◆ WHAT IS NEEDED
When the string "needs" is part of a line below, that line should be copied.
──────── RECORDS FOR PROCESSING ────────
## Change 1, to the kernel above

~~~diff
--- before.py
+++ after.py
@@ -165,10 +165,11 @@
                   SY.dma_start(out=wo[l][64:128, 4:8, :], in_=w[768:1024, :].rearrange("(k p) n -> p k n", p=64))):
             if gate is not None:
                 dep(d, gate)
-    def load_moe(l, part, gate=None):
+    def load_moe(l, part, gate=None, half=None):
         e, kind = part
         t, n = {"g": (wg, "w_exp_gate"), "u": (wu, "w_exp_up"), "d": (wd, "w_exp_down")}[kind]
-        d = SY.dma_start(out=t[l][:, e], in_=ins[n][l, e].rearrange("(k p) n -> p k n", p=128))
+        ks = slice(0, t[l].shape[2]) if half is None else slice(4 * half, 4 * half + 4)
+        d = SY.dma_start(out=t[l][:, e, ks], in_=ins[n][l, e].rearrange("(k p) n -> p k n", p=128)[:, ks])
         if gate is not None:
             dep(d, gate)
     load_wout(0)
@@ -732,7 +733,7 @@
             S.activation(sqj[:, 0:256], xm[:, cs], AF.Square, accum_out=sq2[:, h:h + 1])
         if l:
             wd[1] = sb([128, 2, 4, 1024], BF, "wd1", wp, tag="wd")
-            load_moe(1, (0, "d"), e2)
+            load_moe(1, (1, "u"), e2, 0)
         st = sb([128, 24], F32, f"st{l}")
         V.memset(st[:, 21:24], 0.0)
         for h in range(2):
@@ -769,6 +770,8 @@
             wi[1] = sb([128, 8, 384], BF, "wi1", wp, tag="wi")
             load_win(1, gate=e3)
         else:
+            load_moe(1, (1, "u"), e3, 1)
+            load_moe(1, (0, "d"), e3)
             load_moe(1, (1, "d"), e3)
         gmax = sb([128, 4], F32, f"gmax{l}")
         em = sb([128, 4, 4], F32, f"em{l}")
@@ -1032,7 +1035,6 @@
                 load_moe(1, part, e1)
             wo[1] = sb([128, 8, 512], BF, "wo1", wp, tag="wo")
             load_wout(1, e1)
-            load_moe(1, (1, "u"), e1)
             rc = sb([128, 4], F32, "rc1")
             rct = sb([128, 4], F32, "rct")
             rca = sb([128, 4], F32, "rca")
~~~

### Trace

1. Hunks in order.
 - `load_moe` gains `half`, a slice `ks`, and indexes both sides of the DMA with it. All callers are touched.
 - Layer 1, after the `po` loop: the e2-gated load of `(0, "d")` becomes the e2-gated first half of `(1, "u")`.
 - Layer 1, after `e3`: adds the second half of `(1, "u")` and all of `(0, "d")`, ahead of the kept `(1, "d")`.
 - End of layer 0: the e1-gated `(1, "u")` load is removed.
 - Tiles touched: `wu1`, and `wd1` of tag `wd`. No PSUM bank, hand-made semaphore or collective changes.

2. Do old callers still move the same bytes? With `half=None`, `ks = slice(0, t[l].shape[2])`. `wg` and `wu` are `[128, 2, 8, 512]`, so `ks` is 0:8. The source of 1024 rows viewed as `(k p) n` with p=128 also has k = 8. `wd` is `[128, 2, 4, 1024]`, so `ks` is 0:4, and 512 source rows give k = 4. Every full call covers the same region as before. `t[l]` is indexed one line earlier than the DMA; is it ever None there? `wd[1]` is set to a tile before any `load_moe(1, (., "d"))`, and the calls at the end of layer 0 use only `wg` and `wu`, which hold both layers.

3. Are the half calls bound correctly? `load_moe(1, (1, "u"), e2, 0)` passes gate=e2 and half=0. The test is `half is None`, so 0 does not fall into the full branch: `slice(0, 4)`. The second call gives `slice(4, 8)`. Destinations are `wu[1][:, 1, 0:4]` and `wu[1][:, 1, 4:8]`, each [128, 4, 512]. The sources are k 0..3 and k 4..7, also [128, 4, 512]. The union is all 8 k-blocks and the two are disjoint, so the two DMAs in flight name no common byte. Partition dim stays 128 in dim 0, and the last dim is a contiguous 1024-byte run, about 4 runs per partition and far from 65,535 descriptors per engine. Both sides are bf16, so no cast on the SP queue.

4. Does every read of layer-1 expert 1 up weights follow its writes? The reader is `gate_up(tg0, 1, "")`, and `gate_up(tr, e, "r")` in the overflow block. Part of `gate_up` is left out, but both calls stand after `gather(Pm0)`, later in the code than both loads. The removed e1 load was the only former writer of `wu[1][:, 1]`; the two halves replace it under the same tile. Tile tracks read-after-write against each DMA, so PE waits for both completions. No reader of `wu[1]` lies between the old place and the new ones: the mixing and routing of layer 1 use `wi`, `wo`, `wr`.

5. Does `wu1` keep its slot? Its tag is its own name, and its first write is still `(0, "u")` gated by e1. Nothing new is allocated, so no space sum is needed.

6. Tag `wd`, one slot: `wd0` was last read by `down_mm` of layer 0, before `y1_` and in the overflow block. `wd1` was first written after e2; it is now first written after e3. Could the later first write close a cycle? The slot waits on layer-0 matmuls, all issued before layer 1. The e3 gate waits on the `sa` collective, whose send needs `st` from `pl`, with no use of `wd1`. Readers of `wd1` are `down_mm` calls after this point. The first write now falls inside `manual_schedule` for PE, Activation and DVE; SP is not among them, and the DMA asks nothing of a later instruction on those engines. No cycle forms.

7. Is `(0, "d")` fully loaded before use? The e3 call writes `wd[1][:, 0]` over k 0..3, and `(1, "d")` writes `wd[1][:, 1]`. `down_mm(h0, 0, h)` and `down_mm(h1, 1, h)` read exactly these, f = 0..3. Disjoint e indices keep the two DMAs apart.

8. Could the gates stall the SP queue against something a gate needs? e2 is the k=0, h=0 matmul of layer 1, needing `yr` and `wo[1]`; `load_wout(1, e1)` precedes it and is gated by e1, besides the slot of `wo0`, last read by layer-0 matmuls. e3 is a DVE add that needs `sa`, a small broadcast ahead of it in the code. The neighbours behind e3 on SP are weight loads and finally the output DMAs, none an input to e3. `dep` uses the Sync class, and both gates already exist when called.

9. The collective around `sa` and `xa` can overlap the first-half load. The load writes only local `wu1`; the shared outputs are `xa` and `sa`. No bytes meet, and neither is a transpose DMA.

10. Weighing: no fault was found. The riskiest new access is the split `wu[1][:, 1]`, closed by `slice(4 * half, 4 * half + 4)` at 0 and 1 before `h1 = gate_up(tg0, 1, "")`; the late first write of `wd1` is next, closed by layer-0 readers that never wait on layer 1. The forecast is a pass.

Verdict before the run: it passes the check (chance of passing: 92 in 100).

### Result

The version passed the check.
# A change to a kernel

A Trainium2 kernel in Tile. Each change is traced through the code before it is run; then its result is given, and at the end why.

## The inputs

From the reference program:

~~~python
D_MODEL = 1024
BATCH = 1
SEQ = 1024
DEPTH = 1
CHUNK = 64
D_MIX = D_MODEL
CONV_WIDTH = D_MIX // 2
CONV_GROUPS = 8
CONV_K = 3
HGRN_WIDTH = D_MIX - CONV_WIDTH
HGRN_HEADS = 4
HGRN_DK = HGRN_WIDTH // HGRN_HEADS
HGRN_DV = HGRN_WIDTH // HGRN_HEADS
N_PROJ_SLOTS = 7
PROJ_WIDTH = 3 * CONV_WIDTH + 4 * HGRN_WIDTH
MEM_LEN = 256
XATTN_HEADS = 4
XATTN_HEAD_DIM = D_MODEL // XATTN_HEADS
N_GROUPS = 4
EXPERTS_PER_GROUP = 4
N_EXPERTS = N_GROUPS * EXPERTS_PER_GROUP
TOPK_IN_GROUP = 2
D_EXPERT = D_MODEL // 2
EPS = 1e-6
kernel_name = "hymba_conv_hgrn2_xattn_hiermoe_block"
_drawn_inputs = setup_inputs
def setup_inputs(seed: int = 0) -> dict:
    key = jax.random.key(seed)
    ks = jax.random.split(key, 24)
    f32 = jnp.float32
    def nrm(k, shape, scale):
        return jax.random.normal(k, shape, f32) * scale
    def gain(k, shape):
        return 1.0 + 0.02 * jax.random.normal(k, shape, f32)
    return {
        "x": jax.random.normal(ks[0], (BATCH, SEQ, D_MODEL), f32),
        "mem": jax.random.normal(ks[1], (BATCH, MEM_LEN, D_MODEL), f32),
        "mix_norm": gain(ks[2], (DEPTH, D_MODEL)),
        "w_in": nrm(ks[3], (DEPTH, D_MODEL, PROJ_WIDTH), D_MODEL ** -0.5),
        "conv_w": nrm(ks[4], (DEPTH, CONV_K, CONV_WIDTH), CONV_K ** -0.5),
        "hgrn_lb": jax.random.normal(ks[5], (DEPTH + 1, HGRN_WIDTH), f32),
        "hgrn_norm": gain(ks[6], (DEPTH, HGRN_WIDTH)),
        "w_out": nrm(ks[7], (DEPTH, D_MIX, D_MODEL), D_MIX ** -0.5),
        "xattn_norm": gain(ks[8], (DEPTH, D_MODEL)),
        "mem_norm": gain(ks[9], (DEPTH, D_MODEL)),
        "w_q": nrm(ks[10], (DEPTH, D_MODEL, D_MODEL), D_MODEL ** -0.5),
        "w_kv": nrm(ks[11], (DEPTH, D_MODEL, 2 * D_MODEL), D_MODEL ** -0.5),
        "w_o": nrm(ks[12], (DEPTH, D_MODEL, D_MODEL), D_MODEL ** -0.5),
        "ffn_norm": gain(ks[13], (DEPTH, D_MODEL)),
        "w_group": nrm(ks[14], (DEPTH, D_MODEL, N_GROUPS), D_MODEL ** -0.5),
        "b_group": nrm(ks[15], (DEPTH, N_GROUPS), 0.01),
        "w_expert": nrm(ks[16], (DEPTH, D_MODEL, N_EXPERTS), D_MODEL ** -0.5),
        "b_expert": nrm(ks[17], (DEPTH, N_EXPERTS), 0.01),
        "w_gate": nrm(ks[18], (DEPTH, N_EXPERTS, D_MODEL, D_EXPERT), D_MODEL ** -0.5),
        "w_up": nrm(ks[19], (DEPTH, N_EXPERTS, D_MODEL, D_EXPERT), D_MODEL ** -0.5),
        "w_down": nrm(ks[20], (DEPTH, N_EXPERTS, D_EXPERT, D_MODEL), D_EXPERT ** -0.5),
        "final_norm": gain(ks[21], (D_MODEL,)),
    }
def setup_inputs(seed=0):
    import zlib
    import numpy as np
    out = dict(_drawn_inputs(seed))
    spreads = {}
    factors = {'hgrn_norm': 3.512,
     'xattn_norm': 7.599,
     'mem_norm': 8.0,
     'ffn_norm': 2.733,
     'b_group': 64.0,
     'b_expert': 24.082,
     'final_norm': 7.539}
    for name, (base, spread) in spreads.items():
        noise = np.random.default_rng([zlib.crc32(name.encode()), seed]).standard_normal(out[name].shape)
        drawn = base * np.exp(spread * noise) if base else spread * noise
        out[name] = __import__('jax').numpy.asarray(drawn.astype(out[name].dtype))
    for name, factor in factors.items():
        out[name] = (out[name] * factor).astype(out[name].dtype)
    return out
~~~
────────
◆ OUTPUT
6. Tag `wd`, one slot: `wd0` was last read by `down_mm` of layer 0, before `y1_` and in the overflow block. `wd1` was first written after e2; it is now first written after e3. Could the later first write close a cycle? The slot waits on layer-0 matmuls, all issued before layer 1. The e3 gate waits on the `sa` collective, whose send needs `st` from `pl`, with no use of `wd1`. Readers of `wd1` are `down_mm` calls after this point. The first write now falls inside `manual_schedule` for PE, Activation and DVE; SP is not among them, and the DMA asks nothing of a later instruction on those engines. No cycle forms.
8. Could the gates stall the SP queue against something a gate needs? e2 is the k=0, h=0 matmul of layer 1, needing `yr` and `wo[1]`; `load_wout(1, e1)` precedes it and is gated by e1, besides the slot of `wo0`, last read by layer-0 matmuls. e3 is a DVE add that needs `sa`, a small broadcast ahead of it in the code. The neighbours behind e3 on SP are weight loads and finally the output DMAs, none an input to e3. `dep` uses the Sync class, and both gates already exist when called.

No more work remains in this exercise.